▸ **Material for the task**:
____________________

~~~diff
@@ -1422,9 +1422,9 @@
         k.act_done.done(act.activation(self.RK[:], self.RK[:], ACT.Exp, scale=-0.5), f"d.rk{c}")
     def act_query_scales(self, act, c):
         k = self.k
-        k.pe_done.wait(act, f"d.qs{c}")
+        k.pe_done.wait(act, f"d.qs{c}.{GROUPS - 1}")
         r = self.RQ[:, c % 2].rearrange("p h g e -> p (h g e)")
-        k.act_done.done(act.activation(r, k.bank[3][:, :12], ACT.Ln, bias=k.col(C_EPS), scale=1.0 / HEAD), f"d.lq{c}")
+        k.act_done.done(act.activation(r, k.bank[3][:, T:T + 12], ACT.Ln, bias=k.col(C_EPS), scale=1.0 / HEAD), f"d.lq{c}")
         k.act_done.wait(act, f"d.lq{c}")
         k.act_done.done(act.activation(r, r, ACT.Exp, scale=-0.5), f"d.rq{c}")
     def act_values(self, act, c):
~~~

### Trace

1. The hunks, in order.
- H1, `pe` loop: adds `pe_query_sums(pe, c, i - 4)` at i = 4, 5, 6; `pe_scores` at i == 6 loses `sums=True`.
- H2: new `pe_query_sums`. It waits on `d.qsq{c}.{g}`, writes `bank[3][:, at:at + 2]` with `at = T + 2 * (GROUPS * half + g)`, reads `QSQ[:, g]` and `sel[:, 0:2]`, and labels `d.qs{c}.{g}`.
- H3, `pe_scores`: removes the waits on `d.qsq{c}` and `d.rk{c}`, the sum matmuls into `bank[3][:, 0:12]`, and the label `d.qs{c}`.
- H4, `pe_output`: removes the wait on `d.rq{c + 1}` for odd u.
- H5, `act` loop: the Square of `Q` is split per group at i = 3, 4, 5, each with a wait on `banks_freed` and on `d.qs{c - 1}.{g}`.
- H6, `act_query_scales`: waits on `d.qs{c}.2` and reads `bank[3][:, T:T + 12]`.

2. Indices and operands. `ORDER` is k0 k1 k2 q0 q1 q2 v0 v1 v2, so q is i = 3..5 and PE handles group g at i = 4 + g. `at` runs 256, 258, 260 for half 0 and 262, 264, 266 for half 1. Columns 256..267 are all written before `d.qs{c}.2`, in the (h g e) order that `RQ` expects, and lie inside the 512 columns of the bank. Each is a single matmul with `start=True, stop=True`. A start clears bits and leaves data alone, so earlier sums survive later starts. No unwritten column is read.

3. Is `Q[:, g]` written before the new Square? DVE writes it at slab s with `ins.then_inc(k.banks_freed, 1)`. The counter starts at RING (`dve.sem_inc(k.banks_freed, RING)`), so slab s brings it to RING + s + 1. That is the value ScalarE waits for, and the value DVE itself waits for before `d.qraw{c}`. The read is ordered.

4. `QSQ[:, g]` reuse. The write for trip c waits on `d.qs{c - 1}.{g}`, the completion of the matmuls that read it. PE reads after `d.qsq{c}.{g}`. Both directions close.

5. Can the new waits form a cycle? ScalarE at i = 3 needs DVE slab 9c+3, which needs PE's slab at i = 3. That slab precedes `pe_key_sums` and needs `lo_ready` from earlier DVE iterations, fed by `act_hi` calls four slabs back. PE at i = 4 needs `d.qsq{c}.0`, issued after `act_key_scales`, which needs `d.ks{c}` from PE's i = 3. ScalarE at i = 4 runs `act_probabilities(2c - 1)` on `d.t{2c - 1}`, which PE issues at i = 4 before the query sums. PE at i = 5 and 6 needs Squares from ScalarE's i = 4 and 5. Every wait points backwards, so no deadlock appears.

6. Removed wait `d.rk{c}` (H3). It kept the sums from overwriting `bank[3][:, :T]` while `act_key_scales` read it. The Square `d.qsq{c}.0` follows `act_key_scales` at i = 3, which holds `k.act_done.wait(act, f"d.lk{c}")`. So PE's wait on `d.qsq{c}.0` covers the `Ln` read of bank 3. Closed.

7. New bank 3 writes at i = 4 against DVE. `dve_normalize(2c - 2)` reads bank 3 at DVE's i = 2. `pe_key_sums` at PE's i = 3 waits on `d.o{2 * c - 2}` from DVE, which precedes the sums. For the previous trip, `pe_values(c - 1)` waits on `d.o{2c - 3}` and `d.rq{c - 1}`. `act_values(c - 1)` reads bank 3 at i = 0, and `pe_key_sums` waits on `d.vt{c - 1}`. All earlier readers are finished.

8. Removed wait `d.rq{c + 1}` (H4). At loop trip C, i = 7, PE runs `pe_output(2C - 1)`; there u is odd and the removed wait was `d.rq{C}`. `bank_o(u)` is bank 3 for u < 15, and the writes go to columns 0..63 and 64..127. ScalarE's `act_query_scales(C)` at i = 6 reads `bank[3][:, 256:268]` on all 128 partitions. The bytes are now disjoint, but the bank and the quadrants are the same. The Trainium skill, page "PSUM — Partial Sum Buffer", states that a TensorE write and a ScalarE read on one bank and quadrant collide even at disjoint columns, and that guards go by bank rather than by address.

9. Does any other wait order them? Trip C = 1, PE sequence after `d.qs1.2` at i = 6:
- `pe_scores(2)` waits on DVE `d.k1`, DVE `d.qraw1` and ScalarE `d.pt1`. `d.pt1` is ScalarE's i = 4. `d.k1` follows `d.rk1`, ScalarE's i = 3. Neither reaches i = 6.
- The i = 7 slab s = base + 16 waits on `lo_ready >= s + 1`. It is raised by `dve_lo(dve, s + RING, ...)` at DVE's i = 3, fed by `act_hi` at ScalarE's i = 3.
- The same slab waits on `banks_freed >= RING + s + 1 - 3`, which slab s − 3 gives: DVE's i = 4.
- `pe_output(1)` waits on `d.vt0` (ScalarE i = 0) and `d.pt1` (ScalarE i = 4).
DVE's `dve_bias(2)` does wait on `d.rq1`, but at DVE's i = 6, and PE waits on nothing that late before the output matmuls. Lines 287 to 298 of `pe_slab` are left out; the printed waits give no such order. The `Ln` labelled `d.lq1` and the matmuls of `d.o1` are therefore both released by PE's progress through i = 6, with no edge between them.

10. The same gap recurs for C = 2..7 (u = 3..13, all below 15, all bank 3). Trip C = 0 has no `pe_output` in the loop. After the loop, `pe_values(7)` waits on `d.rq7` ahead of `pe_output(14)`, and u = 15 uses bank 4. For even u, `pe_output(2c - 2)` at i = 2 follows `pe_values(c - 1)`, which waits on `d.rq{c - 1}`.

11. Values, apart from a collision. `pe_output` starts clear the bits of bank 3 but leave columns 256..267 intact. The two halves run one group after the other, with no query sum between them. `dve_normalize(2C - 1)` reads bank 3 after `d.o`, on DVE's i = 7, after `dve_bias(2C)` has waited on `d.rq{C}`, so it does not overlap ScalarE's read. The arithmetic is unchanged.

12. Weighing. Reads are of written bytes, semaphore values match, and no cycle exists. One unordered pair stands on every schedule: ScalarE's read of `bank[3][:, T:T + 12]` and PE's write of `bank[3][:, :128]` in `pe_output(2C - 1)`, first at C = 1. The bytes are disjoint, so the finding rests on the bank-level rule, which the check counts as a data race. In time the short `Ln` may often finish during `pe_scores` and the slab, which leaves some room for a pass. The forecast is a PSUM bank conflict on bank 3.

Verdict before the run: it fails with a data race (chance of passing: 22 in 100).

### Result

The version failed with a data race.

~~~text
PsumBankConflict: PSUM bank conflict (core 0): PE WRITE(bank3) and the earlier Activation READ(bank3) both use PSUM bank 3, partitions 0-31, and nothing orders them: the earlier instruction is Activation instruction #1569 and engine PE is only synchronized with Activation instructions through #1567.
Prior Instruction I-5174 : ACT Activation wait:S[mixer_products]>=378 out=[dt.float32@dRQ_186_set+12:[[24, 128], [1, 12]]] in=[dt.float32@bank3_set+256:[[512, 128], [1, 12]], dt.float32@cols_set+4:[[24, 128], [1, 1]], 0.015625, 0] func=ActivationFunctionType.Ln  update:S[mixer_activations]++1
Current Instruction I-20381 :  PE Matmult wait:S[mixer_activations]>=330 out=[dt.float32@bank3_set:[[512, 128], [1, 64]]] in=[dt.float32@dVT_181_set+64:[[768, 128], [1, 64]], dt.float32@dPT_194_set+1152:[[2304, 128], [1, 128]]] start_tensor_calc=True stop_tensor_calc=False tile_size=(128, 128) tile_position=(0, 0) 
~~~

____________________

▸ **Task directions**:
Your reply is to repeat, unchanged, the lines above running from the one with "It waits on" up to and including the one with "the wait on".

▸ **Answer to this task**:
- H2: new `pe_query_sums`. It waits on `d.qsq{c}.{g}`, writes `bank[3][:, at:at + 2]` with `at = T + 2 * (GROUPS * half + g)`, reads `QSQ[:, g]` and `sel[:, 0:2]`, and labels `d.qs{c}.{g}`.
- H3, `pe_scores`: removes the waits on `d.qsq{c}` and `d.rk{c}`, the sum matmuls into `bank[3][:, 0:12]`, and the label `d.qs{c}`.
- H4, `pe_output`: removes the wait on `d.rq{c + 1}` for odd u.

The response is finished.